Assigned task: Look below for the line containing "partition as before." and the line containing "4. Place of"; repeat exactly those two lines and all lines between them, and nothing else.

Records to process:

##########

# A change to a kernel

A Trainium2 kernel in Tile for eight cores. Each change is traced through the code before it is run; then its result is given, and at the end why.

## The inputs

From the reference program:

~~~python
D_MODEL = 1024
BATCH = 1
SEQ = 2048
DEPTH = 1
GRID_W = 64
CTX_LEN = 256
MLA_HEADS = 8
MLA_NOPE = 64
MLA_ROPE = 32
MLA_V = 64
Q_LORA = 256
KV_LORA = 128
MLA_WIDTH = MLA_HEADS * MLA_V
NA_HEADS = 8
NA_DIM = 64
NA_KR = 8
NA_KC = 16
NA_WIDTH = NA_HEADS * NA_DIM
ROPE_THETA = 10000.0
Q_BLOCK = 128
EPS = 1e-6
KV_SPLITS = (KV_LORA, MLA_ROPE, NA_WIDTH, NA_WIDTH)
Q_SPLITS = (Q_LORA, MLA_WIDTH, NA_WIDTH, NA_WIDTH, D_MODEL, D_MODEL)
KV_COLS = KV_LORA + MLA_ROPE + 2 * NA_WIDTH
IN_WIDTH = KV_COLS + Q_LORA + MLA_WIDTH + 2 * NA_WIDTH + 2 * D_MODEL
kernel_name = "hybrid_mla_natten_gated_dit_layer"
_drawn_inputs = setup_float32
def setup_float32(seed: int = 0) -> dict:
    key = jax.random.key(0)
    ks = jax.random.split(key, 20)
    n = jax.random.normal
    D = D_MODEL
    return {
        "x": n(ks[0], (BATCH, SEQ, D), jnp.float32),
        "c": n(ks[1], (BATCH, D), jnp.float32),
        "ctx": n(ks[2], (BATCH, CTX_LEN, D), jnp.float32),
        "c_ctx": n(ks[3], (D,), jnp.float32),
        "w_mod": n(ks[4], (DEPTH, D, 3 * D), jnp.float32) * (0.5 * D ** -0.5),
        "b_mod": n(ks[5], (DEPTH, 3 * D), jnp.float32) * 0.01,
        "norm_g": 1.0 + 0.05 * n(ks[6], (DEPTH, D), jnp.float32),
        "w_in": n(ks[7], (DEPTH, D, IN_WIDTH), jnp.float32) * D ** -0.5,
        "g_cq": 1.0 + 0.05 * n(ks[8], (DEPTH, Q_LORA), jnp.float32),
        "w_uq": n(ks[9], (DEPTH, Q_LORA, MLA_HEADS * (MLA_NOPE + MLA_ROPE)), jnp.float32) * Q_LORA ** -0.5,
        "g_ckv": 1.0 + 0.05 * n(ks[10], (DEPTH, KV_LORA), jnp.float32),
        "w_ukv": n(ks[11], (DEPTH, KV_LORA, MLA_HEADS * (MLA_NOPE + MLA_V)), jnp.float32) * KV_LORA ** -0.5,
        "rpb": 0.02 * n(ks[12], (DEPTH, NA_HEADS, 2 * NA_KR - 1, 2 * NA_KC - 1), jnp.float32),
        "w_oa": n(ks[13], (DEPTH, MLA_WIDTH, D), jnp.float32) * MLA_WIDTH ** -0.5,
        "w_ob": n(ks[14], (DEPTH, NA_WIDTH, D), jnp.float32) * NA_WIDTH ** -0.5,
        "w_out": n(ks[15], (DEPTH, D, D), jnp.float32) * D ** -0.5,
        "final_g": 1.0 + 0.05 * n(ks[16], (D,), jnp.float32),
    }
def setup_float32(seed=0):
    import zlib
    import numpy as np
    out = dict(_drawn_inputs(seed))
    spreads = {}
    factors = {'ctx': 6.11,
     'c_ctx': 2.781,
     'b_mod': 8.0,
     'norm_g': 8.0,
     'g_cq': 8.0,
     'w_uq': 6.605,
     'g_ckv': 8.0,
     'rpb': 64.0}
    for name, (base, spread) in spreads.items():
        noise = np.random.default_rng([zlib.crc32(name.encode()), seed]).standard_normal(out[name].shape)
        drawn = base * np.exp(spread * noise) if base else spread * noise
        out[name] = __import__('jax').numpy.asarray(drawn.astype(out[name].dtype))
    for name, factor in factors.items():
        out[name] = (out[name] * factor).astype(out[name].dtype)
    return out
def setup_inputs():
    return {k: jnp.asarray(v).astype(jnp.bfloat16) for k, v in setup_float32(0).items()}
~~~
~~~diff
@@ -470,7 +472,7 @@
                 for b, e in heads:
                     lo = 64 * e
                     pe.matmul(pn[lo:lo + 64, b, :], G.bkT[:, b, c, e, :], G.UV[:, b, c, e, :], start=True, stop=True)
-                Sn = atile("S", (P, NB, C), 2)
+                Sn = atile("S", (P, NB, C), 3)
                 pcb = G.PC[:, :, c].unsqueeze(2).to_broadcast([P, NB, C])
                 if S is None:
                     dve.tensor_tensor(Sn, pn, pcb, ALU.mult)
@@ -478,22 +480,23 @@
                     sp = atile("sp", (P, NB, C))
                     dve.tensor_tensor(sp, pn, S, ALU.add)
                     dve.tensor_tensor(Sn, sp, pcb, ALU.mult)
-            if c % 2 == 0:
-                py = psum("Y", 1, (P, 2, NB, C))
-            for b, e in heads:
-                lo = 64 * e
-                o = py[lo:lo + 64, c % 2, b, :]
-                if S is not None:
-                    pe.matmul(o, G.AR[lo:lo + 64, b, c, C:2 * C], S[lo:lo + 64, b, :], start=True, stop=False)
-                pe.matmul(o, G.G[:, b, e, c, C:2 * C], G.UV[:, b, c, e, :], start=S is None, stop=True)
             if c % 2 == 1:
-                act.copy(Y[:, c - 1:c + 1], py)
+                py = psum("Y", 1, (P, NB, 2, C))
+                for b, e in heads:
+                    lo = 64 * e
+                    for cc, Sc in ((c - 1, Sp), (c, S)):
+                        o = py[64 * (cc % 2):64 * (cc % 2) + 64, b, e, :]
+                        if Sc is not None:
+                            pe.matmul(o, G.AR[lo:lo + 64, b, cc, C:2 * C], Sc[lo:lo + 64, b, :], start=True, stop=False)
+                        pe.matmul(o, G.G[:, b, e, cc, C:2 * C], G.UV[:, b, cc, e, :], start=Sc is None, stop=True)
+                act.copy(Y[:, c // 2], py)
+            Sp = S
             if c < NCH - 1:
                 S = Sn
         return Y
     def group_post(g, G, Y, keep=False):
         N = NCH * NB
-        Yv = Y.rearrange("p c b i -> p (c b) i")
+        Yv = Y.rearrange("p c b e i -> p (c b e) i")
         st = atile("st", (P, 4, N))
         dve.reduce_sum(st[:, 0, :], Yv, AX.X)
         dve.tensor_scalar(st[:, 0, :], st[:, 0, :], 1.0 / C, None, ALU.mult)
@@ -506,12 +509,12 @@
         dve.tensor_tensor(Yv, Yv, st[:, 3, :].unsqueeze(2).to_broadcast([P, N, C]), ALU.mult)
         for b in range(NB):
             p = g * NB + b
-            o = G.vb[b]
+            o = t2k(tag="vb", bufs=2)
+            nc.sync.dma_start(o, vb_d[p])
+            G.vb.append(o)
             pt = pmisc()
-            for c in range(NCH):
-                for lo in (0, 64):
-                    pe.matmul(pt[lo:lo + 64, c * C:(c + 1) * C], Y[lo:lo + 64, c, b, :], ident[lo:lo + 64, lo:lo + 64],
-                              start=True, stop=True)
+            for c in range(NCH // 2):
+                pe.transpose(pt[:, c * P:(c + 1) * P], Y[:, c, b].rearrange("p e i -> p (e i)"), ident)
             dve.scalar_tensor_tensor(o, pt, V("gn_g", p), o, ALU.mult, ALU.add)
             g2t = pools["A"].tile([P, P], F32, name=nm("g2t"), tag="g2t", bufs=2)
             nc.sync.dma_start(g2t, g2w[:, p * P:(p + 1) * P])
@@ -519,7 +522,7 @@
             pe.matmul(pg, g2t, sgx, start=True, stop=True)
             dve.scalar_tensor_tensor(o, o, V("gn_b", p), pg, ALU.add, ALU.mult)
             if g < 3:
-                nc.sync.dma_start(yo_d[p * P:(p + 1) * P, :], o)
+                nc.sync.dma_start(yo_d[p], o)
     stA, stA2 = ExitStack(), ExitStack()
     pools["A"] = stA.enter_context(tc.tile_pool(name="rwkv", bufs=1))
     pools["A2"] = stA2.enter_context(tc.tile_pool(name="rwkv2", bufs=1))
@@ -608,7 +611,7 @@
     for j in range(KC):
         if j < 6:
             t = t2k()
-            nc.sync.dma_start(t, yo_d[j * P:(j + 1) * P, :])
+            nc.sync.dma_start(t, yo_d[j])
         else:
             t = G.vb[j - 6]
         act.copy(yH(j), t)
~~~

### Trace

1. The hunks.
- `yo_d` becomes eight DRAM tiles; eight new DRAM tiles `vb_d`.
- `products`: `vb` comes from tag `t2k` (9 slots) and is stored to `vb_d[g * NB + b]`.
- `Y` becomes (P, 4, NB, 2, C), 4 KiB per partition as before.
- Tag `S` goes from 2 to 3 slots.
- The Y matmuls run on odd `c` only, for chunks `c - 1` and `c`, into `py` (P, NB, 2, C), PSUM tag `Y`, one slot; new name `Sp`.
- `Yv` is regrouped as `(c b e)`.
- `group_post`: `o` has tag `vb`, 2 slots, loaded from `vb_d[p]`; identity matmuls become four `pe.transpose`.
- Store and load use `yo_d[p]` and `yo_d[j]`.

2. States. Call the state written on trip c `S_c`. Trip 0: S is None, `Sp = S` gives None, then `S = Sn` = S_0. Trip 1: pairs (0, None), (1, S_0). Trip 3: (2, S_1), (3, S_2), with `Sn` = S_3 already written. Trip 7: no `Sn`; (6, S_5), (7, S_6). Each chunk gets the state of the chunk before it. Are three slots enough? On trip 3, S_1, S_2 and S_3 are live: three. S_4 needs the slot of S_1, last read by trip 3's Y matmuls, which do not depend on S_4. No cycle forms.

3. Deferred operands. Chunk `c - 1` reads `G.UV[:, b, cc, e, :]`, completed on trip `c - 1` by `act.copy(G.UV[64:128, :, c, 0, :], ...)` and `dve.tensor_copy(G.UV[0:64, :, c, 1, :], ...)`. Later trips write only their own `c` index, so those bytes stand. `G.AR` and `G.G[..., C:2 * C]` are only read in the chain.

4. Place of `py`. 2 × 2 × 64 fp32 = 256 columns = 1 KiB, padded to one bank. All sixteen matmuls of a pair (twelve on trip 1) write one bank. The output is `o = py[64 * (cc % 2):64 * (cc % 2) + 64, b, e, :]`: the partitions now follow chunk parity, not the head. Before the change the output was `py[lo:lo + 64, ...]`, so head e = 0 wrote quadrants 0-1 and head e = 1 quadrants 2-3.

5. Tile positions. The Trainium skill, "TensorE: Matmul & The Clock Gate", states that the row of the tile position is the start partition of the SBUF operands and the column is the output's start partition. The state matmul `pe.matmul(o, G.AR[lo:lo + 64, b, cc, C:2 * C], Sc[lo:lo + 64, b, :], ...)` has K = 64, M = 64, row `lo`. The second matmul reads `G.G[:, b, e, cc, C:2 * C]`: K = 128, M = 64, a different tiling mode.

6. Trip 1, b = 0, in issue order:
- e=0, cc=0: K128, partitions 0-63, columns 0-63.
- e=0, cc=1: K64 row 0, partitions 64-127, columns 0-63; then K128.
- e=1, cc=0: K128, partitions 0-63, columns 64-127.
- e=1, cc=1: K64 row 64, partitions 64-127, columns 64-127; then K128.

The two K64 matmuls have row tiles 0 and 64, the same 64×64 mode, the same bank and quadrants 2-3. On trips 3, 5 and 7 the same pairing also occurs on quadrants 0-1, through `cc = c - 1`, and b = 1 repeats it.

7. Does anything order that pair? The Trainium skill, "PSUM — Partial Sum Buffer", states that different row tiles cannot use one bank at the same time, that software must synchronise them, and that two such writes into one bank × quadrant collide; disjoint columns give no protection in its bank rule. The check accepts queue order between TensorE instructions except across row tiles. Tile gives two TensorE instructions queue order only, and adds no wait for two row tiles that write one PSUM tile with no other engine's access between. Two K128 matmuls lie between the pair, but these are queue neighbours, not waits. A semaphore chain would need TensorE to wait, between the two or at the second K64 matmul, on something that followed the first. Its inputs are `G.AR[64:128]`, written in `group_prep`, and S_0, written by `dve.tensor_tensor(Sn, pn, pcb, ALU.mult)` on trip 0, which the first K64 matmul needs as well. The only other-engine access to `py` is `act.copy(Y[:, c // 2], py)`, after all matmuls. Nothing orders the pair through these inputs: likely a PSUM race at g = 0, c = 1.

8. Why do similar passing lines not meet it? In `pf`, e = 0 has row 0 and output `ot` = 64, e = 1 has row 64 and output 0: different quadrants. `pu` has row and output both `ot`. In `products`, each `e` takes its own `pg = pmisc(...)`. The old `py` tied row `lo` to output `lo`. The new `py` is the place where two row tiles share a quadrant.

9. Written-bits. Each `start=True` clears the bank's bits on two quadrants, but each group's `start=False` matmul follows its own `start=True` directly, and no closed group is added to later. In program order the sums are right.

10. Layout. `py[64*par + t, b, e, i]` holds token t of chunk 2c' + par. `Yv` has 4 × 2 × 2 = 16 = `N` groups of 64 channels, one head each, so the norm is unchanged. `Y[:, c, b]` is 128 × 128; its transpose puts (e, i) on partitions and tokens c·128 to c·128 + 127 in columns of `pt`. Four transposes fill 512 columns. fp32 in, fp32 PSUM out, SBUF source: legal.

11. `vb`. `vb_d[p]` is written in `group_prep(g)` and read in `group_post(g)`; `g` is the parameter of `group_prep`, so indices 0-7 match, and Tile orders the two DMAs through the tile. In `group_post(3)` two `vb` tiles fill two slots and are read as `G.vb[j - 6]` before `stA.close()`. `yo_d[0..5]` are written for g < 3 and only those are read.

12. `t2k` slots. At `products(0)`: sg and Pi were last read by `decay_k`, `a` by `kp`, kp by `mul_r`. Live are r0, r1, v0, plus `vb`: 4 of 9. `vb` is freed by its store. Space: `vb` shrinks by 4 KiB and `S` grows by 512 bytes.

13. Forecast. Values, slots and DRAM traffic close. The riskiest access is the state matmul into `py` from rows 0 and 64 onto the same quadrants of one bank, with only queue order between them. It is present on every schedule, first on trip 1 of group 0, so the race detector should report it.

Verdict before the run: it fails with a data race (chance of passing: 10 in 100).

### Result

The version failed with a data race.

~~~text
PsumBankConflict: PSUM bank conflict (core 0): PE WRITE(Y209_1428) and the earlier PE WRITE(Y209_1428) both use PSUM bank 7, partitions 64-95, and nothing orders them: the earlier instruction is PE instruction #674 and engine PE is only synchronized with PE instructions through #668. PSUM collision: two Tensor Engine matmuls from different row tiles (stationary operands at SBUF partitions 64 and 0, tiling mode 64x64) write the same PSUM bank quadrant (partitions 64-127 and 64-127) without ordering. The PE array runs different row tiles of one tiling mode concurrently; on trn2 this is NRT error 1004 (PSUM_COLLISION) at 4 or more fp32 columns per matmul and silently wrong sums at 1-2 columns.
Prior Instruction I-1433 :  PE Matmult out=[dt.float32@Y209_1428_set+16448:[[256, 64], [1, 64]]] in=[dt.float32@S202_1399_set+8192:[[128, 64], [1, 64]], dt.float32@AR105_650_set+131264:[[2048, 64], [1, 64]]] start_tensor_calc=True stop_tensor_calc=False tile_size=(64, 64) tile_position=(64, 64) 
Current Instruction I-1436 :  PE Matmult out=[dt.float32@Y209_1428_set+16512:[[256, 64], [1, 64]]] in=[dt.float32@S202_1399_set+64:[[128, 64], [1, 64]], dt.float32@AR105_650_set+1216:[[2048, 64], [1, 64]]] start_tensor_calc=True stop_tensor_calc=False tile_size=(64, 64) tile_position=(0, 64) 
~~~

##########

Your solution:
- `Y` becomes (P, 4, NB, 2, C), 4 KiB per partition as before.
- Tag `S` goes from 2 to 3 slots.
- The Y matmuls run on odd `c` only, for chunks `c - 1` and `c`, into `py` (P, NB, 2, C), PSUM tag `Y`, one slot; new name `Sp`.
- `Yv` is regrouped as `(c b e)`.
- `group_post`: `o` has tag `vb`, 2 slots, loaded from `vb_d[p]`; identity matmuls become four `pe.transpose`.
- Store and load use `yo_d[p]` and `yo_d[j]`.

2. States. Call the state written on trip c `S_c`. Trip 0: S is None, `Sp = S` gives None, then `S = Sn` = S_0. Trip 1: pairs (0, None), (1, S_0). Trip 3: (2, S_1), (3, S_2), with `Sn` = S_3 already written. Trip 7: no `Sn`; (6, S_5), (7, S_6). Each chunk gets the state of the chunk before it. Are three slots enough? On trip 3, S_1, S_2 and S_3 are live: three. S_4 needs the slot of S_1, last read by trip 3's Y matmuls, which do not depend on S_4. No cycle forms.

3. Deferred operands. Chunk `c - 1` reads `G.UV[:, b, cc, e, :]`, completed on trip `c - 1` by `act.copy(G.UV[64:128, :, c, 0, :], ...)` and `dve.tensor_copy(G.UV[0:64, :, c, 1, :], ...)`. Later trips write only their own `c` index, so those bytes stand. `G.AR` and `G.G[..., C:2 * C]` are only read in the chain.

4. Place of `py`. 2 × 2 × 64 fp32 = 256 columns = 1 KiB, padded to one bank. All sixteen matmuls of a pair (twelve on trip 1) write one bank. The output is `o = py[64 * (cc % 2):64 * (cc % 2) + 64, b, e, :]`: the partitions now follow chunk parity, not the head. Before the change the output was `py[lo:lo + 64, ...]`, so head e = 0 wrote quadrants 0-1 and head e = 1 quadrants 2-3.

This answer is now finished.